Provided information START

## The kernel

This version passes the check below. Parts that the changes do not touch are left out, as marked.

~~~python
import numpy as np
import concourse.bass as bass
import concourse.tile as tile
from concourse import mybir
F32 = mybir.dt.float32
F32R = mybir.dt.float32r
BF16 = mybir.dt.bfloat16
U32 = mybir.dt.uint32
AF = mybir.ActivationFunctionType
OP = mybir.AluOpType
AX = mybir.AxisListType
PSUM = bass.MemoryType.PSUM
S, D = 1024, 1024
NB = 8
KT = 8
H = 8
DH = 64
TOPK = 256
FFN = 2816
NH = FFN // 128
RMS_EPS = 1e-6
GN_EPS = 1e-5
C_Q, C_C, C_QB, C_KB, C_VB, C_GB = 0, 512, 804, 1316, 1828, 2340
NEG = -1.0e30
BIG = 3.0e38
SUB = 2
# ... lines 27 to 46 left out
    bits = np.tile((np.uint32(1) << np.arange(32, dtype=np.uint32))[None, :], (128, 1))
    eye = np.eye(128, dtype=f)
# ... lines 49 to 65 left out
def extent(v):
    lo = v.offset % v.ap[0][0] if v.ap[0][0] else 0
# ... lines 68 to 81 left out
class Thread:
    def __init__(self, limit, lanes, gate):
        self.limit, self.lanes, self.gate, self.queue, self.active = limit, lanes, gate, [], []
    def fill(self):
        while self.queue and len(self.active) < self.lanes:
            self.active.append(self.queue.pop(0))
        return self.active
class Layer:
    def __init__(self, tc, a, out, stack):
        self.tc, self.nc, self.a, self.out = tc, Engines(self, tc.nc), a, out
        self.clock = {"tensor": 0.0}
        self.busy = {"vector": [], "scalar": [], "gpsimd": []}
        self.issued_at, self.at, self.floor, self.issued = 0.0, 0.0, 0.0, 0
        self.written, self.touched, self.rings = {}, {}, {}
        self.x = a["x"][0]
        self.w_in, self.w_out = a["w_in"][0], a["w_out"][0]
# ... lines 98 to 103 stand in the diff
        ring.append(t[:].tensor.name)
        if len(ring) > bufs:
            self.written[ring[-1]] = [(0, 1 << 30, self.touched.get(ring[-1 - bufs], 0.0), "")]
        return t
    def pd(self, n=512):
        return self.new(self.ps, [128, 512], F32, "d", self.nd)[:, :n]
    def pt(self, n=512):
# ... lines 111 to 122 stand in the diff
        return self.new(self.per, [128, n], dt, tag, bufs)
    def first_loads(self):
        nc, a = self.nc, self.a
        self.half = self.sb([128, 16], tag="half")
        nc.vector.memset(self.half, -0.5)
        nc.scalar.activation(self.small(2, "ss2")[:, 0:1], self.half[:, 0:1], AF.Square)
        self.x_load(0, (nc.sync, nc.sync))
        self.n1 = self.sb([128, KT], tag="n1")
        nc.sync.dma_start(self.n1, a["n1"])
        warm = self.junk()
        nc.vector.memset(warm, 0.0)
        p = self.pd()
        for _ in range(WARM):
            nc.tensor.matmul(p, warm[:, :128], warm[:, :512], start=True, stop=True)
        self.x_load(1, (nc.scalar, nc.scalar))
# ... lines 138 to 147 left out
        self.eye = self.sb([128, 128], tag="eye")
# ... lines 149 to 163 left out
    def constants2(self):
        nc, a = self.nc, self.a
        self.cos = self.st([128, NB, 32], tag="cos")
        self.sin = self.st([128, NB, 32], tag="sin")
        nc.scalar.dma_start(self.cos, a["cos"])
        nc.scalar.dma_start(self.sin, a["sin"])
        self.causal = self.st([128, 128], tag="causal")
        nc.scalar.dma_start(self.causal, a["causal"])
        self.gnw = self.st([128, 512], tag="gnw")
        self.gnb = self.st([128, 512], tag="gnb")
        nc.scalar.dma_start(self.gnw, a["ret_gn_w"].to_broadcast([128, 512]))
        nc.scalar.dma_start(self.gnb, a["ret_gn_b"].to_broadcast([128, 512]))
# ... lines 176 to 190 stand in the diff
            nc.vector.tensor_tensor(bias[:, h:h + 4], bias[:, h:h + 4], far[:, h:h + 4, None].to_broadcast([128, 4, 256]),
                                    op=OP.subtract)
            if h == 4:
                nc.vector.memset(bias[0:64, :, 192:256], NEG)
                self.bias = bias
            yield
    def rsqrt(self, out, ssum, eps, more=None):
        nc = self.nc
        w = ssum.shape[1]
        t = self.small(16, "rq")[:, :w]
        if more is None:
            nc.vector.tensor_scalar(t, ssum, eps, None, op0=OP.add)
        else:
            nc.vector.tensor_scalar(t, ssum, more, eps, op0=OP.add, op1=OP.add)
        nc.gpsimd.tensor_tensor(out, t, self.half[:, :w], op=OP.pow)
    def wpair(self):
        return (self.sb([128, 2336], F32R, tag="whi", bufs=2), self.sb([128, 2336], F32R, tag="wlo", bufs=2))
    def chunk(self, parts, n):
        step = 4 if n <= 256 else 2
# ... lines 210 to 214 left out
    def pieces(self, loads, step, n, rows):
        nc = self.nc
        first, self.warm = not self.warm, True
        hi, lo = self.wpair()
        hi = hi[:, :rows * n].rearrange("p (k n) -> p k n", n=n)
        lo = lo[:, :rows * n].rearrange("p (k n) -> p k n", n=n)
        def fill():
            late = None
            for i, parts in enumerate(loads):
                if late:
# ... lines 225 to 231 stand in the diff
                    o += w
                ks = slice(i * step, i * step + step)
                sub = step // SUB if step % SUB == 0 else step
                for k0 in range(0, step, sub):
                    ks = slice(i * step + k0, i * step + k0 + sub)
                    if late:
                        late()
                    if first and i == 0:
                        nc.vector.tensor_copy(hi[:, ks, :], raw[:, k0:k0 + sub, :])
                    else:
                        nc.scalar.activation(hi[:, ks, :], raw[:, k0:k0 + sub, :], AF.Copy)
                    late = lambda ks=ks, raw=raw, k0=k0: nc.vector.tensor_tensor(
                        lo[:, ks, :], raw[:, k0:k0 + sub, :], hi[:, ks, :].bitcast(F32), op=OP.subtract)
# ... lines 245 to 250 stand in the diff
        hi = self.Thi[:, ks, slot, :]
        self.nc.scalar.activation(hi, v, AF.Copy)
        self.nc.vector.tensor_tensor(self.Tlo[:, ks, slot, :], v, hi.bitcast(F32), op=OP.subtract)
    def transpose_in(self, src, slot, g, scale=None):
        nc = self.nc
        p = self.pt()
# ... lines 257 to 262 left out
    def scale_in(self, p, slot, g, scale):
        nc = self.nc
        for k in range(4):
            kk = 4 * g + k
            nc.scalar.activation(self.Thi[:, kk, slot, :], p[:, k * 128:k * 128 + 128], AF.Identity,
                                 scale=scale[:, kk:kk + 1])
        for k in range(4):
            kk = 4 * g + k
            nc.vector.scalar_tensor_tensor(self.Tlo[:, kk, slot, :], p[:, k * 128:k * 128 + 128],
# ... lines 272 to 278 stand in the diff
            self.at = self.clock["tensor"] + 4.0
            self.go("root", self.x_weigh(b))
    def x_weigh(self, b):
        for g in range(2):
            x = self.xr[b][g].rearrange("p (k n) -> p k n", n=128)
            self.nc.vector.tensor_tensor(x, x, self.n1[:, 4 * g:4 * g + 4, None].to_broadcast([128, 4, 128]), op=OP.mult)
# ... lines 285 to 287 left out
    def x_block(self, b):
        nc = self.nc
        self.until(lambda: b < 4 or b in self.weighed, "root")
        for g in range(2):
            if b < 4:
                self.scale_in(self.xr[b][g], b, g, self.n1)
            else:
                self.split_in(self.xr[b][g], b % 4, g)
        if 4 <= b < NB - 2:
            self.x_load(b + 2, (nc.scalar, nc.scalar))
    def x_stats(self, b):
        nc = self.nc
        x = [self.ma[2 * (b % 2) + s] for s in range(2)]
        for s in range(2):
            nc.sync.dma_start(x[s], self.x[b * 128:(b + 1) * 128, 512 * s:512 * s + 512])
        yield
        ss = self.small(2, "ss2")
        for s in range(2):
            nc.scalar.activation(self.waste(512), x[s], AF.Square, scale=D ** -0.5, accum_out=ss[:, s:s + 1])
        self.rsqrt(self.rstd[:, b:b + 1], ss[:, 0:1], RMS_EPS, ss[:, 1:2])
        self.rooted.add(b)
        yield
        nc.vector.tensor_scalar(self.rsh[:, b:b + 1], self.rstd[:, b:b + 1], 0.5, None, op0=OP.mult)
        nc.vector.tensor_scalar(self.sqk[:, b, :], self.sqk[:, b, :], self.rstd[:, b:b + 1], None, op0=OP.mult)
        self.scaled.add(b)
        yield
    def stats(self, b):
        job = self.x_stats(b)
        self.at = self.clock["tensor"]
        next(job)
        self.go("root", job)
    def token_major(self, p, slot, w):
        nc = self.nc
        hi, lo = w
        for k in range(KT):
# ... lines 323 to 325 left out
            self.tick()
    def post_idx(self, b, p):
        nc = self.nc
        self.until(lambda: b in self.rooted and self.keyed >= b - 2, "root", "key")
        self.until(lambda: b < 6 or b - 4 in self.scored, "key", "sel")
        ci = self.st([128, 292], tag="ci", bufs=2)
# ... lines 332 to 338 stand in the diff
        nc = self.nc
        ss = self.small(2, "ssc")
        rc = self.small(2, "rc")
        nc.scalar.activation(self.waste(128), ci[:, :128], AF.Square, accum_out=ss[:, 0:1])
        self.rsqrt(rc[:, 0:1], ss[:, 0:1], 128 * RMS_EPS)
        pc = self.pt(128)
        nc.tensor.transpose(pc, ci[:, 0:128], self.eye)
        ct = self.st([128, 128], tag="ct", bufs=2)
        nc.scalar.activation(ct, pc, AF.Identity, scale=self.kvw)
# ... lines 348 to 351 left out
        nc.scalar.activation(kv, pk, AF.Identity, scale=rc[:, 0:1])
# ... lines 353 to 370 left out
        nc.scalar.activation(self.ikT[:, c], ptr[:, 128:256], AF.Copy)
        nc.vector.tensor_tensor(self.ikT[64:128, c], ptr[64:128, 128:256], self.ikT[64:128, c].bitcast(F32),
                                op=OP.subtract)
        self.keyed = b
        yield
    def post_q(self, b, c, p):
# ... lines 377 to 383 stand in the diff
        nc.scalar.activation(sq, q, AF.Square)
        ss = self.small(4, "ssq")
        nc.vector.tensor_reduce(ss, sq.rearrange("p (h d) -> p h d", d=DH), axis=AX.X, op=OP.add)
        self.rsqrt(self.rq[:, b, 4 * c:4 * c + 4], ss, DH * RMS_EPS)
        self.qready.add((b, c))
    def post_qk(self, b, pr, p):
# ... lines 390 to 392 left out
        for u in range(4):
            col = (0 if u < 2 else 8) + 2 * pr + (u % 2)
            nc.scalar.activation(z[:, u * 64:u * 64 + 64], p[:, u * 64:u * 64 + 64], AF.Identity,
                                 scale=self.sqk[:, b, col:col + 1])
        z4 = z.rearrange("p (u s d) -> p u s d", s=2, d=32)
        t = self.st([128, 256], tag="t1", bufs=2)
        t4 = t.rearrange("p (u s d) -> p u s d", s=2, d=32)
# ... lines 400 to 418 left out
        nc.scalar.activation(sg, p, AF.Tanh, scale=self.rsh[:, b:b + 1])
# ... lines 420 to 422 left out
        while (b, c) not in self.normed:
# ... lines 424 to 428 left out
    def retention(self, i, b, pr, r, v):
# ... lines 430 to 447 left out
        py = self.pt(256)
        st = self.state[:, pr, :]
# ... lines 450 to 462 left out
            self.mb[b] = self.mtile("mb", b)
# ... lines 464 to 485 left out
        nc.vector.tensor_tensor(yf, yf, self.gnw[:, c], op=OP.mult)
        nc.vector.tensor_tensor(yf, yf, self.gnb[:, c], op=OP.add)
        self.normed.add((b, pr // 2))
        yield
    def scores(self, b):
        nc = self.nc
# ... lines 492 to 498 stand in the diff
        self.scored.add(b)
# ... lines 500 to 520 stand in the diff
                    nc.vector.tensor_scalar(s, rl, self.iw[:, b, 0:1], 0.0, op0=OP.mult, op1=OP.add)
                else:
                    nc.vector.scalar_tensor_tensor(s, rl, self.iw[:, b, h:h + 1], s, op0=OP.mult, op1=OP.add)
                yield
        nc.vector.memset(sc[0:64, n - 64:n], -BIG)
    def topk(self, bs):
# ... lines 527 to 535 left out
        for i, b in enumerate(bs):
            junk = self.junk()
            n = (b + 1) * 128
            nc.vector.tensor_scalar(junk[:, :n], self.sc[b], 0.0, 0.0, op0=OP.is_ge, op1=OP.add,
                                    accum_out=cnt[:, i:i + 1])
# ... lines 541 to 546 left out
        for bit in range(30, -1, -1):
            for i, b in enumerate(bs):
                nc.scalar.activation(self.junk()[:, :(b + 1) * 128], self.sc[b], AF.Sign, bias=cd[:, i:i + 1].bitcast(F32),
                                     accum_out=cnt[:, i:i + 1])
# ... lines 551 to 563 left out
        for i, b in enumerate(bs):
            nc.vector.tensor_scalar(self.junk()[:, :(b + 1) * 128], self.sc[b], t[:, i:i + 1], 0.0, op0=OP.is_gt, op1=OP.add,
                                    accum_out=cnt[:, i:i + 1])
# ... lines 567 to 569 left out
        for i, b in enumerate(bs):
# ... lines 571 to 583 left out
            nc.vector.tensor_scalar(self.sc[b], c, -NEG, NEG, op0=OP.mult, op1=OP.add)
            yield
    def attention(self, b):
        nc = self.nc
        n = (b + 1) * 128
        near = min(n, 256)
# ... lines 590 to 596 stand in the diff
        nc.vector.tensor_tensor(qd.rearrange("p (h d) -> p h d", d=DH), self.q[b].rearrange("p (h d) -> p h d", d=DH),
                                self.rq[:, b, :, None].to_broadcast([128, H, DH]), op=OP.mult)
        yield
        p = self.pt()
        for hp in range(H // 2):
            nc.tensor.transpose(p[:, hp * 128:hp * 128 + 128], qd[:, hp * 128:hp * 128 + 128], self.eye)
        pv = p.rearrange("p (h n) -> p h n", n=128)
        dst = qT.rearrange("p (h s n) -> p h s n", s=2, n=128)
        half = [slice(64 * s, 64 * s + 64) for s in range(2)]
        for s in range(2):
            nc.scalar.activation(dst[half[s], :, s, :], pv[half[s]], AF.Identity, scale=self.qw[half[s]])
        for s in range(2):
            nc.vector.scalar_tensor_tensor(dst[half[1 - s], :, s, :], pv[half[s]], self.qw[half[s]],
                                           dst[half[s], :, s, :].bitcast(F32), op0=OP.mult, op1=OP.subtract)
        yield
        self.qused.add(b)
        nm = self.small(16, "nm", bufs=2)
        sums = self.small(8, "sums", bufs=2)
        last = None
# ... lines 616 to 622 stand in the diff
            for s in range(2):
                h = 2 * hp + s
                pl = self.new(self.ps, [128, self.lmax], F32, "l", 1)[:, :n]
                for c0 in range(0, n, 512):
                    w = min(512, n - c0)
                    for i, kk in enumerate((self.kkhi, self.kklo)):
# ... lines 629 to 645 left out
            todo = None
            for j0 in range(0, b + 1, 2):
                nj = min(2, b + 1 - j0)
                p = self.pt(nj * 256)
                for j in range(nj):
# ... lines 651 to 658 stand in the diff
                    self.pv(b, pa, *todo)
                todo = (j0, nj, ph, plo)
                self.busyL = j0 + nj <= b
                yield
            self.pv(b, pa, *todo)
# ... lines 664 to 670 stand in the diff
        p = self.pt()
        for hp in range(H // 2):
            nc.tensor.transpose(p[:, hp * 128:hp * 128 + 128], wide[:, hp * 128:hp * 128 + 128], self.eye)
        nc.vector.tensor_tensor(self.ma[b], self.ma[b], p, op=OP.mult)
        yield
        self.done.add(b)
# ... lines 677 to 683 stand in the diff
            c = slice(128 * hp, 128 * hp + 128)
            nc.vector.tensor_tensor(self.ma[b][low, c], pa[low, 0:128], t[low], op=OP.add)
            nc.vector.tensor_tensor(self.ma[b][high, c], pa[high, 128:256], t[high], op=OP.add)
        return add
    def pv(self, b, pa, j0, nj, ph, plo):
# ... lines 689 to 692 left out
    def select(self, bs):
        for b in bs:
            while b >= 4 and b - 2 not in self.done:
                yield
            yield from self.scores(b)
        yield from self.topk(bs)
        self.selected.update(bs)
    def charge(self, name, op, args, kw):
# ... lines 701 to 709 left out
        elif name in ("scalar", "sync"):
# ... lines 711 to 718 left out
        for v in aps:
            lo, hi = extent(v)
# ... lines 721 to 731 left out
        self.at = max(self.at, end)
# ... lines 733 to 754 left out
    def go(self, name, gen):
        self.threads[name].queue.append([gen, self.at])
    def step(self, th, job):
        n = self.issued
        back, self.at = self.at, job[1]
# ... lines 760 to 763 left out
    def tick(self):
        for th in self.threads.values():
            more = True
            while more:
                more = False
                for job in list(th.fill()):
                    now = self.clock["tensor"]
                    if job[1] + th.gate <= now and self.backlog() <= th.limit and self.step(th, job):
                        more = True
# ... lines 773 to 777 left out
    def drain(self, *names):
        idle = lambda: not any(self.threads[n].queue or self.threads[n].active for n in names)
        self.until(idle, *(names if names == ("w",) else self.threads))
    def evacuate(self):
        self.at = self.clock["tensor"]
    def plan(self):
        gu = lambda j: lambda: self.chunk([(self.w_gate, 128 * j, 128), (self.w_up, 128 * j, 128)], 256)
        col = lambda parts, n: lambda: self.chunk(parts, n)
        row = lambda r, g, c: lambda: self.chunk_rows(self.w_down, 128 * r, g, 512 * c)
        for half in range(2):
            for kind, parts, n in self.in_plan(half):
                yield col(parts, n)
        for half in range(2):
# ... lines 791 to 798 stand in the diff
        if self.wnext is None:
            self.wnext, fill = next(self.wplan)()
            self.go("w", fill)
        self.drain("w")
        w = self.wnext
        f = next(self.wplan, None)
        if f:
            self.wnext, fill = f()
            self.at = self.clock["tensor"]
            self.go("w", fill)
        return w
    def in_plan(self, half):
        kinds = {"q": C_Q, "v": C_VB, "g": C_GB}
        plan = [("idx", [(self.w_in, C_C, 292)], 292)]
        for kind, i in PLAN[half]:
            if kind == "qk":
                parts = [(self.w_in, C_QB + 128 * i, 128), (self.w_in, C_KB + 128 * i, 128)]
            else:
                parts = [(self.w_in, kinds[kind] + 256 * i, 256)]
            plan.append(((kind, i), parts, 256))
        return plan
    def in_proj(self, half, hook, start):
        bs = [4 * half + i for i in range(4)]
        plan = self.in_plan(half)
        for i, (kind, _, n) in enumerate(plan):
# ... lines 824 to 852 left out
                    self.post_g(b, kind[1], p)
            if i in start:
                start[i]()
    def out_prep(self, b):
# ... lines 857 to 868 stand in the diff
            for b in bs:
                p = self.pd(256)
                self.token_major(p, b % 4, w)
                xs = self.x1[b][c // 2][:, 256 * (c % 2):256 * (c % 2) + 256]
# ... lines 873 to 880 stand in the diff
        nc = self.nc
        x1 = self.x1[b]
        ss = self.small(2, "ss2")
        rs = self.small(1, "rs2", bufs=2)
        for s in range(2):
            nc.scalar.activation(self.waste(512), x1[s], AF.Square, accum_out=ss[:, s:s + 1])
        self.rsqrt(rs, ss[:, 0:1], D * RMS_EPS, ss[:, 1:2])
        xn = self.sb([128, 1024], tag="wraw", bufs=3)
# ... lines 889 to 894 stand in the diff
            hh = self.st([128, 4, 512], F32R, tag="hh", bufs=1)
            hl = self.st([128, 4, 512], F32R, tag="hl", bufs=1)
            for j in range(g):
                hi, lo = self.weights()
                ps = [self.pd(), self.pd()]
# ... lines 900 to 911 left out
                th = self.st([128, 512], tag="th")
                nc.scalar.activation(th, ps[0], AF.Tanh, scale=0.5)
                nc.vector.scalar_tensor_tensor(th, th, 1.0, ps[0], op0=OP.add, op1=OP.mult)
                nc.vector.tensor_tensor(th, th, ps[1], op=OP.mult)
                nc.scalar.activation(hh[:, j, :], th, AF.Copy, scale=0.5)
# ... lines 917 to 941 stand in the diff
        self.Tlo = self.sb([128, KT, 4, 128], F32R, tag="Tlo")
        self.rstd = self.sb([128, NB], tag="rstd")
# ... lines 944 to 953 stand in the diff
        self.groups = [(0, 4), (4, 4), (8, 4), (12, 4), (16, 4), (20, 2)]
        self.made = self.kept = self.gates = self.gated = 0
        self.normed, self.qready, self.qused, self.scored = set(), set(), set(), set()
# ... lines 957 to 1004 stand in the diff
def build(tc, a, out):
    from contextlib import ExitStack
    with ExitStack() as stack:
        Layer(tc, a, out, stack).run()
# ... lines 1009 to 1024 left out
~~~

Provided information END

Give a single number: the count of lines above that include the word "memset".

4